----- RECORDS SHOWN

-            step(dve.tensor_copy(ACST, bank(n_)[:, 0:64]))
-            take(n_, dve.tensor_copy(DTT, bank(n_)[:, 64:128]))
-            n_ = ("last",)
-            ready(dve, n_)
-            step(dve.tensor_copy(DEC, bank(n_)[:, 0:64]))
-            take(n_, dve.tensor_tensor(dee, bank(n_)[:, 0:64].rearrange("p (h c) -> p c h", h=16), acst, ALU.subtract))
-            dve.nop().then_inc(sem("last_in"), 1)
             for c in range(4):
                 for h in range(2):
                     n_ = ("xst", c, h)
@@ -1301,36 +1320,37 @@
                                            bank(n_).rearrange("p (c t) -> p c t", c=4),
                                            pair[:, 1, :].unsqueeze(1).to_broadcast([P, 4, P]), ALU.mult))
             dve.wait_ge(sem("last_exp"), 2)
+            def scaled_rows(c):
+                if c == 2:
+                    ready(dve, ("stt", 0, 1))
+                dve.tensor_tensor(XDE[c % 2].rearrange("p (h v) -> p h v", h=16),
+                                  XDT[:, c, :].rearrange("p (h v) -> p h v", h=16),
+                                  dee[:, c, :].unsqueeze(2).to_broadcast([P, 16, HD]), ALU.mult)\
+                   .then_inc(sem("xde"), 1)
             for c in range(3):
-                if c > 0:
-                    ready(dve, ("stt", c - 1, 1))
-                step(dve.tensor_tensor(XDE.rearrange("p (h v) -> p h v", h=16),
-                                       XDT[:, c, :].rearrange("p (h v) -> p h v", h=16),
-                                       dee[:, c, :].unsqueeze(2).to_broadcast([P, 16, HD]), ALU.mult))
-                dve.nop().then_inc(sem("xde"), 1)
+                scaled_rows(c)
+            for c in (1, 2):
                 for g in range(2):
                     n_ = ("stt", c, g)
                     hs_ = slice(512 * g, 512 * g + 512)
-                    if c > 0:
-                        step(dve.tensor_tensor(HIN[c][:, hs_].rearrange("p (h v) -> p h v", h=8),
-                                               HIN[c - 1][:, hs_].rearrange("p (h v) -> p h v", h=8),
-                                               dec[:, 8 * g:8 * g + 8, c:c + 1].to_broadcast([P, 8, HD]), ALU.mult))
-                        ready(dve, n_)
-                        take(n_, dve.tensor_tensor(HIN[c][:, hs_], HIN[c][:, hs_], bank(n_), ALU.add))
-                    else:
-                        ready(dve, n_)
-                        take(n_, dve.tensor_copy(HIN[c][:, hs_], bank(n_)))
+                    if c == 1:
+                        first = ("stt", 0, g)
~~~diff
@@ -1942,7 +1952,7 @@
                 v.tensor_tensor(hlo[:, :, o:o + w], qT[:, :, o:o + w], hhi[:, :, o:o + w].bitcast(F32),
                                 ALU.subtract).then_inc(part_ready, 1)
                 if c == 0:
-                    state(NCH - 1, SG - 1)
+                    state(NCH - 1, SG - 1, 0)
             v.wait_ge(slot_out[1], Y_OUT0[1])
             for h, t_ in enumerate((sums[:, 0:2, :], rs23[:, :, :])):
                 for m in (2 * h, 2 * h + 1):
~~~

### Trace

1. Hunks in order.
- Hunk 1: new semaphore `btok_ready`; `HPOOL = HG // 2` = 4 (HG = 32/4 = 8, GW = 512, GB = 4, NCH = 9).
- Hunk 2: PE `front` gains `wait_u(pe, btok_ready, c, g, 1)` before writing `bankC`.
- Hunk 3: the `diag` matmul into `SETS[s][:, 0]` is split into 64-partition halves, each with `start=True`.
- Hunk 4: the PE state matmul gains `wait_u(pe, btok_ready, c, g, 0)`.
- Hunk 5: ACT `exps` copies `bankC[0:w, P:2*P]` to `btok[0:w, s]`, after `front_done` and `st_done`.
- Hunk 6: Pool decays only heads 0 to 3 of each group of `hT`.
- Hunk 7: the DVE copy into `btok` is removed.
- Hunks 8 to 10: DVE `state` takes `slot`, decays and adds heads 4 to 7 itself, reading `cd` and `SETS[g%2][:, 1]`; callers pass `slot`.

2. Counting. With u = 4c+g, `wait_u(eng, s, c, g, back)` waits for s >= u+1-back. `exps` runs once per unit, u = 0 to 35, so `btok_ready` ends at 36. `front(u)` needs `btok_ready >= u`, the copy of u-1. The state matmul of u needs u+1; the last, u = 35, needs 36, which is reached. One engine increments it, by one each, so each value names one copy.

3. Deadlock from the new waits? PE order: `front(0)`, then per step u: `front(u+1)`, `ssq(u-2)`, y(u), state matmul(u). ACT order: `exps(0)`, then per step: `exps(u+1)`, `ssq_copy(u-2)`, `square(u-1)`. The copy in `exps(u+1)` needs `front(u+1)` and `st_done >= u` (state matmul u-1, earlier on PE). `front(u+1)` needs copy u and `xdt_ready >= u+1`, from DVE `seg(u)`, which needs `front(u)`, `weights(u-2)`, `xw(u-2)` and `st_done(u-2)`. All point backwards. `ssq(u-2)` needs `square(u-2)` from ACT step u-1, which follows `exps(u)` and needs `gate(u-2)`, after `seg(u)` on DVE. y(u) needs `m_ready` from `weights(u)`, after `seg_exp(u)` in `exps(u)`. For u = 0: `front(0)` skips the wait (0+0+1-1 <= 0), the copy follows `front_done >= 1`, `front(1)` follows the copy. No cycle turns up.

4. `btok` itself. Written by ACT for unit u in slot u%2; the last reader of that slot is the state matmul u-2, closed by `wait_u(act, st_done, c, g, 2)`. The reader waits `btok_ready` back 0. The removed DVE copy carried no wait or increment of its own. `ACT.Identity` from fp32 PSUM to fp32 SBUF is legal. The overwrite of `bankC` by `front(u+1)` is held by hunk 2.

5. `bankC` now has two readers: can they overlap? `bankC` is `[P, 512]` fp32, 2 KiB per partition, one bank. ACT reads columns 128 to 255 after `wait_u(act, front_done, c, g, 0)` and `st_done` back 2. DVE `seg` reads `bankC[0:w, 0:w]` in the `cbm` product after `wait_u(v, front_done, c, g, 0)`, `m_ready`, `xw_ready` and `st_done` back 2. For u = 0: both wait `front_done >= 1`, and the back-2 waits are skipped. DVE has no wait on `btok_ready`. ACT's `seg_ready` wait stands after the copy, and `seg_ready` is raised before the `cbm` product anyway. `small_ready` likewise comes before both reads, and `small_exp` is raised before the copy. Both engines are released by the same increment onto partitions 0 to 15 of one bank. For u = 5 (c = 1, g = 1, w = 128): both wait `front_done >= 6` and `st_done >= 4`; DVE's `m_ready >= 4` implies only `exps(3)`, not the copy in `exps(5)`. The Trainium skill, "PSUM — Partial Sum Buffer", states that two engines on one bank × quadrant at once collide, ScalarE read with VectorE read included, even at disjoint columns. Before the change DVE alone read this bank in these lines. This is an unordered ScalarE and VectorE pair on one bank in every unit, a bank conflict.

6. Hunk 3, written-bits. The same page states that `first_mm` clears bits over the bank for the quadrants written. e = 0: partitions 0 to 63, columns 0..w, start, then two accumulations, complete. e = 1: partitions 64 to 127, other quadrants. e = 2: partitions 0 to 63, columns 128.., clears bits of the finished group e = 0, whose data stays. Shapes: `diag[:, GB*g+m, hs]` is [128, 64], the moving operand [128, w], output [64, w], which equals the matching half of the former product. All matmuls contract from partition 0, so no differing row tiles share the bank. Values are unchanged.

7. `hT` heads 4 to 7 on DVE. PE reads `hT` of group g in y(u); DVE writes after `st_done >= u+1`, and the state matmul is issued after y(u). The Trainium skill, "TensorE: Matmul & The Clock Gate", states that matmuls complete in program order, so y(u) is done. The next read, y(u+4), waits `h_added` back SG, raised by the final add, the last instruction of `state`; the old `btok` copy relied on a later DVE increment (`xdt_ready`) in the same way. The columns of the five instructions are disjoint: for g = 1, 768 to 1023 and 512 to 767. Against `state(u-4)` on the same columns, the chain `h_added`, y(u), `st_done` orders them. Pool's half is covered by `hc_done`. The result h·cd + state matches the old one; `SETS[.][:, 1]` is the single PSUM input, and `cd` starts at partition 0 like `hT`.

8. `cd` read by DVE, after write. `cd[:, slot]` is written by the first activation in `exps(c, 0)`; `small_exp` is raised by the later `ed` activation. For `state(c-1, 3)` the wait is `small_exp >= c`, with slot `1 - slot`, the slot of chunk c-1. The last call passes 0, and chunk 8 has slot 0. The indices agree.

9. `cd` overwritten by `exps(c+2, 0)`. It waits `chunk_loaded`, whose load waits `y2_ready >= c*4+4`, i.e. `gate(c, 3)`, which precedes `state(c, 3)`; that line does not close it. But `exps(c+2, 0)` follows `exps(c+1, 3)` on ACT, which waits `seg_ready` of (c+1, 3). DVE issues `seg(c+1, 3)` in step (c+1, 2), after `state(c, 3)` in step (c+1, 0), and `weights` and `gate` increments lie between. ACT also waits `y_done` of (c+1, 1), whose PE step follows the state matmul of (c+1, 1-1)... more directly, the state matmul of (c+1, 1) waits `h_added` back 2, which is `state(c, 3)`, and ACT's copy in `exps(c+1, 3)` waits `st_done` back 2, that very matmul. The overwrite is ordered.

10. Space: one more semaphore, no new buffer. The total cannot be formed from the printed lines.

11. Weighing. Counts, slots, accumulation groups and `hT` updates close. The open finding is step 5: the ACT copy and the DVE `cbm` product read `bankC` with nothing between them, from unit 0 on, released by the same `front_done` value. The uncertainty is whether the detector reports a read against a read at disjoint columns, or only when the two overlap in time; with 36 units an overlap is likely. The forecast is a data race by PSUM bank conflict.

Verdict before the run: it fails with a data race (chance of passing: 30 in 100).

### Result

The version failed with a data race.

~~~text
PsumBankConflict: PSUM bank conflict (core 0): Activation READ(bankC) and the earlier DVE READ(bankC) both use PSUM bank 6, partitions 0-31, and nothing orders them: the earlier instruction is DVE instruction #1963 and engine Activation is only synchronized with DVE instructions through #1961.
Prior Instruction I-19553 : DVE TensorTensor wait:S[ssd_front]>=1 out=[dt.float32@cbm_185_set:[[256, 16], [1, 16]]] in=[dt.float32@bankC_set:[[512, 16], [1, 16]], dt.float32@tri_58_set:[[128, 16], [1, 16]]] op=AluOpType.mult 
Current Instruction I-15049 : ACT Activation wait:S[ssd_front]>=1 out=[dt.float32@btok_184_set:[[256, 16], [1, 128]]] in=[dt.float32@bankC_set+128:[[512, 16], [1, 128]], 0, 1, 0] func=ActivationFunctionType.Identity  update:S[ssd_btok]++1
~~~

----------

Find where the line with "- Hunk 2: PE" sits in the material above, then copy exactly from it through the line with "- Hunks 8 to". Add no other line.

- Hunk 2: PE `front` gains `wait_u(pe, btok_ready, c, g, 1)` before writing `bankC`.
- Hunk 3: the `diag` matmul into `SETS[s][:, 0]` is split into 64-partition halves, each with `start=True`.
- Hunk 4: the PE state matmul gains `wait_u(pe, btok_ready, c, g, 0)`.
- Hunk 5: ACT `exps` copies `bankC[0:w, P:2*P]` to `btok[0:w, s]`, after `front_done` and `st_done`.
- Hunk 6: Pool decays only heads 0 to 3 of each group of `hT`.
- Hunk 7: the DVE copy into `btok` is removed.
- Hunks 8 to 10: DVE `state` takes `slot`, decays and adds heads 4 to 7 itself, reading `cd` and `SETS[g%2][:, 1]`; callers pass `slot`.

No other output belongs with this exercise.